§ What the task asks: Write each line again exactly as it is, from the opening line of the records below through the one containing "N_HEADS = D_INNER // HEAD_DIM", and add nothing.

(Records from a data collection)

____

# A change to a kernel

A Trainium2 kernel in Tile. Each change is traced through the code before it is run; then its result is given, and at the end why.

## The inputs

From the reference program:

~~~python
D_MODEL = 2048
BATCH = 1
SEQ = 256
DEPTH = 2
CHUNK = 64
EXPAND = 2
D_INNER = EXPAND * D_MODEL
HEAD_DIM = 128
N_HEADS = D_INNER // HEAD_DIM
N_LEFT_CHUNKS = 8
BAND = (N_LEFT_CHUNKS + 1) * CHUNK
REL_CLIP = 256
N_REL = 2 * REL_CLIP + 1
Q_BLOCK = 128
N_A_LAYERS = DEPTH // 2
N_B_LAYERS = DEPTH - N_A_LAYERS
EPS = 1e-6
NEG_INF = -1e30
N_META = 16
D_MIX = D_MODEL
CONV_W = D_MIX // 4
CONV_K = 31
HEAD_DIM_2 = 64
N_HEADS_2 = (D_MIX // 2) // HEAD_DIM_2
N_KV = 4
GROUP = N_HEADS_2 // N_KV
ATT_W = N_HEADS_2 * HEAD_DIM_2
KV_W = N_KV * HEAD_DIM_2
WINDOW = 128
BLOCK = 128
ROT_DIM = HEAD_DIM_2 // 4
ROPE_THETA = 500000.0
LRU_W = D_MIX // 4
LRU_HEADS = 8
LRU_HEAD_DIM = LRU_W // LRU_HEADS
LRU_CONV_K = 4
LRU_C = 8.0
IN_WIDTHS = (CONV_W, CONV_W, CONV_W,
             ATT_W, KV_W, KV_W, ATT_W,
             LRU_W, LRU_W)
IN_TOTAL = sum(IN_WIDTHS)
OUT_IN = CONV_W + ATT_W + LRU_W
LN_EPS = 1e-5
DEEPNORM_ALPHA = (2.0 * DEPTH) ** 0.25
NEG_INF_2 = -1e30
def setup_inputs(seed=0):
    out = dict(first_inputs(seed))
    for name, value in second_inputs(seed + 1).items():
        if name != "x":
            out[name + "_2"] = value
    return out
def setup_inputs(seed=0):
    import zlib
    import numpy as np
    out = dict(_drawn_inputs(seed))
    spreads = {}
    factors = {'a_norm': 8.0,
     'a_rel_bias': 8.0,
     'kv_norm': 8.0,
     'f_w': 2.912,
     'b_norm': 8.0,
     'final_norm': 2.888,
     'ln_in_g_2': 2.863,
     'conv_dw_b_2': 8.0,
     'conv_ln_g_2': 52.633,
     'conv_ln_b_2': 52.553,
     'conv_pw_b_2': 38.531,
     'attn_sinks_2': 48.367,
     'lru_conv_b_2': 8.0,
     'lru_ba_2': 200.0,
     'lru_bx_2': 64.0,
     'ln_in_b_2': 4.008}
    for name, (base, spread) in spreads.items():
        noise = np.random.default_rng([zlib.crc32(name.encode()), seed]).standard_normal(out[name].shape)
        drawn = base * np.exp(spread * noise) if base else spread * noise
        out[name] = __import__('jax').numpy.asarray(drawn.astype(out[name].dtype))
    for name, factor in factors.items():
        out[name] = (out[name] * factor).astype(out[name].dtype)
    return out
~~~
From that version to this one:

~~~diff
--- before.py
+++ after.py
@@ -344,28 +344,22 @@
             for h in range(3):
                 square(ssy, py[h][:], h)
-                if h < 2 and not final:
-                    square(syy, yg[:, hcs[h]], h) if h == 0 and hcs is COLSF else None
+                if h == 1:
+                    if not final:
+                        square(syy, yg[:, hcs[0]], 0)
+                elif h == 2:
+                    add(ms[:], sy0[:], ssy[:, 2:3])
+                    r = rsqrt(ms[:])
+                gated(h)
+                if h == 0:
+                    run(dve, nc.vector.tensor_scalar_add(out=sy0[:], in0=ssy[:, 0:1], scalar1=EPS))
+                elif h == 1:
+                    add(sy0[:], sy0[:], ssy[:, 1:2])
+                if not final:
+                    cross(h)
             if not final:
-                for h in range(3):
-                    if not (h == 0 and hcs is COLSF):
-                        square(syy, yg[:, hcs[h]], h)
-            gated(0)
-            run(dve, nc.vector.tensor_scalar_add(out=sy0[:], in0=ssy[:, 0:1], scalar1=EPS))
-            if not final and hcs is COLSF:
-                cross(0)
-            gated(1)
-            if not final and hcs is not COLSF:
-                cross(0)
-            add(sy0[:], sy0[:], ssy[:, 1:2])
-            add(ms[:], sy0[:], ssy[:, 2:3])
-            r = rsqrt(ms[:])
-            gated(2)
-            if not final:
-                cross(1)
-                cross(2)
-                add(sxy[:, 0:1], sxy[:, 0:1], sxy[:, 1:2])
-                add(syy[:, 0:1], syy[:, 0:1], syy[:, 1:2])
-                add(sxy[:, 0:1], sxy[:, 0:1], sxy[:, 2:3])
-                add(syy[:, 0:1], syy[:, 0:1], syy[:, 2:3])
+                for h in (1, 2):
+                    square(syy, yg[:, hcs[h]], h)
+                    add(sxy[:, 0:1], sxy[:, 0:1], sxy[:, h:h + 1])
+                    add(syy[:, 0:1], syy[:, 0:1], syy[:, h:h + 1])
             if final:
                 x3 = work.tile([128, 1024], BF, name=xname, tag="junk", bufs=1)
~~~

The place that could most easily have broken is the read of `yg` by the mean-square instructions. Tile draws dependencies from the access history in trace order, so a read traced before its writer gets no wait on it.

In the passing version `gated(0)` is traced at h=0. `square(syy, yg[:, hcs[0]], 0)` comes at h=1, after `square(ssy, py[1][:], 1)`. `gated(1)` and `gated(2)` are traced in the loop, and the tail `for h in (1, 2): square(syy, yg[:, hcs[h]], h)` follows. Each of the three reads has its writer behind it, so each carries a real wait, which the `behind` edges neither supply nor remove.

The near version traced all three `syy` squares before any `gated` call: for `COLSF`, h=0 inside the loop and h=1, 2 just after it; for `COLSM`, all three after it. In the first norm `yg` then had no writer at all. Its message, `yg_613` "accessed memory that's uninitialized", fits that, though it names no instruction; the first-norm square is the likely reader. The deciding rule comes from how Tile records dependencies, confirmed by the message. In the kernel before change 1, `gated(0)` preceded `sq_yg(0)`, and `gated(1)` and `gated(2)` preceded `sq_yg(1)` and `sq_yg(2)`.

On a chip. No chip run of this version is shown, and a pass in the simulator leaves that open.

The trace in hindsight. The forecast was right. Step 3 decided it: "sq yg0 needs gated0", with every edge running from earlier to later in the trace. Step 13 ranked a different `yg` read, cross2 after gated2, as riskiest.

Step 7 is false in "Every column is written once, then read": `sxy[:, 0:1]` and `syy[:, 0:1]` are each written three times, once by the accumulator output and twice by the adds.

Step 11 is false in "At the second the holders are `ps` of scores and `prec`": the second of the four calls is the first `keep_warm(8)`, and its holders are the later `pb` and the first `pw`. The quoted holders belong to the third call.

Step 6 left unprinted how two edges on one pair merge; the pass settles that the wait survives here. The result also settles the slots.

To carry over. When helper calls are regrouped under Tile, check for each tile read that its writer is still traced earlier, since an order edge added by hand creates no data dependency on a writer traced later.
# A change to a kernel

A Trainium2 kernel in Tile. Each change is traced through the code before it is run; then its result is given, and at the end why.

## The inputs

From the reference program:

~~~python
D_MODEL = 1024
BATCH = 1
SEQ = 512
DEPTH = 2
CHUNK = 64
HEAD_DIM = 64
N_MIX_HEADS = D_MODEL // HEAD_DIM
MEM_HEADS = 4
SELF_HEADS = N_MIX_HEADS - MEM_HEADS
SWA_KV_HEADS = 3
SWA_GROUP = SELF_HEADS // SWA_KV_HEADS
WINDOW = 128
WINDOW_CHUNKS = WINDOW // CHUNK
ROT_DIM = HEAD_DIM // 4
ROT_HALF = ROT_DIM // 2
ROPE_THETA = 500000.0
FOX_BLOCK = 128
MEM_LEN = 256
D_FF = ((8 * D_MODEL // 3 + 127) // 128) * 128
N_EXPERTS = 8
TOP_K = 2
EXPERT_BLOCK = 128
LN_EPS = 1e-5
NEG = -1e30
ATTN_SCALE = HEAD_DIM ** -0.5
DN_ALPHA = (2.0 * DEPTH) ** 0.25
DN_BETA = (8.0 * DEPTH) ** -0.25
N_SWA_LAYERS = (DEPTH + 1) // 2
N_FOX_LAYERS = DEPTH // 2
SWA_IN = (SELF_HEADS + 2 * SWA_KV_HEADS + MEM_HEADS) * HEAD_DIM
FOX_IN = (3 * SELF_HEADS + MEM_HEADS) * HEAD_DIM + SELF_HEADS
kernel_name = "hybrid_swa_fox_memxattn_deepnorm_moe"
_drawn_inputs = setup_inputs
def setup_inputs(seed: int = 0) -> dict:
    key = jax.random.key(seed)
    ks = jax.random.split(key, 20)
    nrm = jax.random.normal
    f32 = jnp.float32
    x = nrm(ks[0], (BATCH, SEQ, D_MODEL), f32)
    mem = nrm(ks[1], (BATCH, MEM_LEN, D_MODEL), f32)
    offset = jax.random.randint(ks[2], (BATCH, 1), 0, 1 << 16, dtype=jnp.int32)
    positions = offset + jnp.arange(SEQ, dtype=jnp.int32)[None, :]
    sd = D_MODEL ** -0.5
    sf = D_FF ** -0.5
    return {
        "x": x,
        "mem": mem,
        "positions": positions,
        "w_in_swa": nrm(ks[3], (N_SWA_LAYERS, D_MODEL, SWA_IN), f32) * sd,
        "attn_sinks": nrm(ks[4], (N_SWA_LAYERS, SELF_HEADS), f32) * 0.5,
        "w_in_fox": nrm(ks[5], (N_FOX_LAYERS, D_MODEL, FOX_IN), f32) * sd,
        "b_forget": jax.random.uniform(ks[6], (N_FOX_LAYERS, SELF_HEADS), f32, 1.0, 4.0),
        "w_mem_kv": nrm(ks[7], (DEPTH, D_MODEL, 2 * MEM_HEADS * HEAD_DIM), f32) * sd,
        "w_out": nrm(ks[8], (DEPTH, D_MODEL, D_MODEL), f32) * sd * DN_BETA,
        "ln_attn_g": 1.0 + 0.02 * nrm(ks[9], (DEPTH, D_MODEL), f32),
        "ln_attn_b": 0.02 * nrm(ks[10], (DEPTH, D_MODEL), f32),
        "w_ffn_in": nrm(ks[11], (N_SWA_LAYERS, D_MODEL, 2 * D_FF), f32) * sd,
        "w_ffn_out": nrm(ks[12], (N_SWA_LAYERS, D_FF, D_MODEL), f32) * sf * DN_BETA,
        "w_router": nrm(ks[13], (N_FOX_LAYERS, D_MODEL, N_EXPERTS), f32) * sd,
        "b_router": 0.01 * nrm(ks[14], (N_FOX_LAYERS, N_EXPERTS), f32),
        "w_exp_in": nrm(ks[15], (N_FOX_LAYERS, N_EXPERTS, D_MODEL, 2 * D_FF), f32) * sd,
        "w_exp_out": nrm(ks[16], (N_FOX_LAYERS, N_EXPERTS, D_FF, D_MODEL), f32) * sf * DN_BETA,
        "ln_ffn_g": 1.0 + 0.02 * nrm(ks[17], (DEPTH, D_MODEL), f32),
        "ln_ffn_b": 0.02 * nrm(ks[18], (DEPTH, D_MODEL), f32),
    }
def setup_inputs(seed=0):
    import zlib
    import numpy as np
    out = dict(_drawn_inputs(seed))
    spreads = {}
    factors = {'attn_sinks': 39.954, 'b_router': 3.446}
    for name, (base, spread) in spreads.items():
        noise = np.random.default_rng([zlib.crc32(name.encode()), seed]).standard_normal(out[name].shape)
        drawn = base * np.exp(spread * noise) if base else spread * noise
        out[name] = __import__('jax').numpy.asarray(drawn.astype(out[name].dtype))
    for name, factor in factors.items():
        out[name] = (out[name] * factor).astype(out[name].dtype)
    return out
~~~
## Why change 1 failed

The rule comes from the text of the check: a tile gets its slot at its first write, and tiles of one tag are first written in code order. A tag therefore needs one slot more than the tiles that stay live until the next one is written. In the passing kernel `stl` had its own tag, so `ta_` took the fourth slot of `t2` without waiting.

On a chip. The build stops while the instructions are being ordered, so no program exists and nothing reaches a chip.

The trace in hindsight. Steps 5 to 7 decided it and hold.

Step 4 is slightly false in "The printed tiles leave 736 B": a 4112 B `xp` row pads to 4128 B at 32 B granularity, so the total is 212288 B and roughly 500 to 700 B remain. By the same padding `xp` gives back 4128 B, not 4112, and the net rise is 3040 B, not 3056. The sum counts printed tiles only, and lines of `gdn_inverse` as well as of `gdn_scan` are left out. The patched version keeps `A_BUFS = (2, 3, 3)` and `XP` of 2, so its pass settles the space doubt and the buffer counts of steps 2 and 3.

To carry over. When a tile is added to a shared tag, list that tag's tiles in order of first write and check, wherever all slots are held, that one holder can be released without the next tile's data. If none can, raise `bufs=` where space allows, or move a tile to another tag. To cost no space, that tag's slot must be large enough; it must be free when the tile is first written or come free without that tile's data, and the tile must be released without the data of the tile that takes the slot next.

____

§ Answer section:
# A change to a kernel

A Trainium2 kernel in Tile. Each change is traced through the code before it is run; then its result is given, and at the end why.

## The inputs

From the reference program:

~~~python
D_MODEL = 2048
BATCH = 1
SEQ = 256
DEPTH = 2
CHUNK = 64
EXPAND = 2
D_INNER = EXPAND * D_MODEL
HEAD_DIM = 128
N_HEADS = D_INNER // HEAD_DIM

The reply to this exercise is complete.